» Assignment: Search the records for "astype". Report every line where it occurs.
··· Information supplied ···
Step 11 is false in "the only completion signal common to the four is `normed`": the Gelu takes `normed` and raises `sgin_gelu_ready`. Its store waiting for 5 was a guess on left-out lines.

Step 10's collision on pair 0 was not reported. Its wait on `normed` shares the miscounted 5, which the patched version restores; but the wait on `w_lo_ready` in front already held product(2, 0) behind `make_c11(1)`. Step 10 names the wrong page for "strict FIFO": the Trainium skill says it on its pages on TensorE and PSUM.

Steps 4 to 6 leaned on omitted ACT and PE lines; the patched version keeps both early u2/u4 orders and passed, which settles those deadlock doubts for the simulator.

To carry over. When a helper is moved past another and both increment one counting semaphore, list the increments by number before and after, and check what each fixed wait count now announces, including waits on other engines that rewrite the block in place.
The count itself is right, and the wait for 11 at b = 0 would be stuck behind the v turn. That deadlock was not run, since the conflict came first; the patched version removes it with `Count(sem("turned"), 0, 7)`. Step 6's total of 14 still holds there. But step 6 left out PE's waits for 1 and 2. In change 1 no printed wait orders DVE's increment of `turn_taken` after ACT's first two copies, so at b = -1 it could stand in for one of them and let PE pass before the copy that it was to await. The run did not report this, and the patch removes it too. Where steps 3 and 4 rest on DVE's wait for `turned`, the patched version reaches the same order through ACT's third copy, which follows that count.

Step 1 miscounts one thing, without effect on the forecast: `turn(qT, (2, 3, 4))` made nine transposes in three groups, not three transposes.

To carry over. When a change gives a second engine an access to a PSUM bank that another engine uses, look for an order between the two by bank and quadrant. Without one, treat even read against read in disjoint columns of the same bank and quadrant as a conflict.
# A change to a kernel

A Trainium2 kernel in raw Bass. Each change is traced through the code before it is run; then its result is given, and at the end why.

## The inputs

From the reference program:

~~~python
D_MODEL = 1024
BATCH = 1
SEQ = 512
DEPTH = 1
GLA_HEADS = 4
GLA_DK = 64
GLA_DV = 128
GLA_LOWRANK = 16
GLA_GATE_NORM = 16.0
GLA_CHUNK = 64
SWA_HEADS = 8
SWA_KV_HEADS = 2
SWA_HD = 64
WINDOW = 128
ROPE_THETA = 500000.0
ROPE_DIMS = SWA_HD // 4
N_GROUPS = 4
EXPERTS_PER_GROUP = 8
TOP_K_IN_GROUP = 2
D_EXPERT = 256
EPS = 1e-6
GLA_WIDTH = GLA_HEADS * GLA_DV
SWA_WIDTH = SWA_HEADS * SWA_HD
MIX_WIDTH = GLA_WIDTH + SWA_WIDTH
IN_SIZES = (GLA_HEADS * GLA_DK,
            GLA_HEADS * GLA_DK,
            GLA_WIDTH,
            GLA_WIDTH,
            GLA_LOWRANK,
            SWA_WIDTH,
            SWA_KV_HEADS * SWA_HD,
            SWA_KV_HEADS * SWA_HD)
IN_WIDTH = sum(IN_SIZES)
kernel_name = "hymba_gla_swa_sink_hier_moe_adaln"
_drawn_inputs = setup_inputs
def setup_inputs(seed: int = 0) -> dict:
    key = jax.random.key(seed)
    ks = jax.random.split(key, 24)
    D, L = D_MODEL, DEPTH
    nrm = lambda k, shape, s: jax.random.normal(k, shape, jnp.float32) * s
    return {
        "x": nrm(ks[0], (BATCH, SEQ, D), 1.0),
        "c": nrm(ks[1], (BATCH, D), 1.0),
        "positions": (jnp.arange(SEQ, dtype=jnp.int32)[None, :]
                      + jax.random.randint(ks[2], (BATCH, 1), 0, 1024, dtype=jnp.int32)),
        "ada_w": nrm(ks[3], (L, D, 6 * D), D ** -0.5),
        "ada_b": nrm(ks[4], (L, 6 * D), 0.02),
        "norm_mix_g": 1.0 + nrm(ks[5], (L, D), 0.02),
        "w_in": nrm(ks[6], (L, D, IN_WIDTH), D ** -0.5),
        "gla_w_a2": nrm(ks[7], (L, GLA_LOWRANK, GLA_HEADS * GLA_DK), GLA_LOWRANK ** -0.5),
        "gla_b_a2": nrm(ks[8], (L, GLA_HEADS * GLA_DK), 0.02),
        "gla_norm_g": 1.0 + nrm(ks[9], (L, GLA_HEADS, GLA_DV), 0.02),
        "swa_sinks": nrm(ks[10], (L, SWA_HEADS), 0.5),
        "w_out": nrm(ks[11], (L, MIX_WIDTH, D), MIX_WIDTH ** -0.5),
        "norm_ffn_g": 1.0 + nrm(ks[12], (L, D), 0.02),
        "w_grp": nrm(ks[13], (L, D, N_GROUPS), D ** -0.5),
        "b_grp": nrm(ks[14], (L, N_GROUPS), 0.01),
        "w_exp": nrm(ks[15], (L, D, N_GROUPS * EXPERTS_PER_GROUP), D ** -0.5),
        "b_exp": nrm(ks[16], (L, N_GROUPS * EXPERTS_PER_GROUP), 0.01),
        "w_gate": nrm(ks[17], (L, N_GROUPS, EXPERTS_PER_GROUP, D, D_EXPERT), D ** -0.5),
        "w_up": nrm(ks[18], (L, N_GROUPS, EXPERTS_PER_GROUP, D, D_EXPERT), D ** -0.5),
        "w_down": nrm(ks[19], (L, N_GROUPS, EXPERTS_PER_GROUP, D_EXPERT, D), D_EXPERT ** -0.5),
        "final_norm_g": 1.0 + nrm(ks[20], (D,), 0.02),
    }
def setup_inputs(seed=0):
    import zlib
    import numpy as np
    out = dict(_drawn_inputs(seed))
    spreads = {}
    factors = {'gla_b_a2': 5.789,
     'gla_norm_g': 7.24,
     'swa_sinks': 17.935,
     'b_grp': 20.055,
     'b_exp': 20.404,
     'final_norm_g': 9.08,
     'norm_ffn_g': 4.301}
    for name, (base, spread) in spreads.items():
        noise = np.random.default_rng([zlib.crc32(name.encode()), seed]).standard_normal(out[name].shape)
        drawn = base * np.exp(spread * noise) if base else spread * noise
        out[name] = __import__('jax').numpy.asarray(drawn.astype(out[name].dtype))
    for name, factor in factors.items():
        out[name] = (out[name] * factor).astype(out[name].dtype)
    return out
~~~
···
» Solved problem:
        out[name] = __import__('jax').numpy.asarray(drawn.astype(out[name].dtype))
        out[name] = (out[name] * factor).astype(out[name].dtype)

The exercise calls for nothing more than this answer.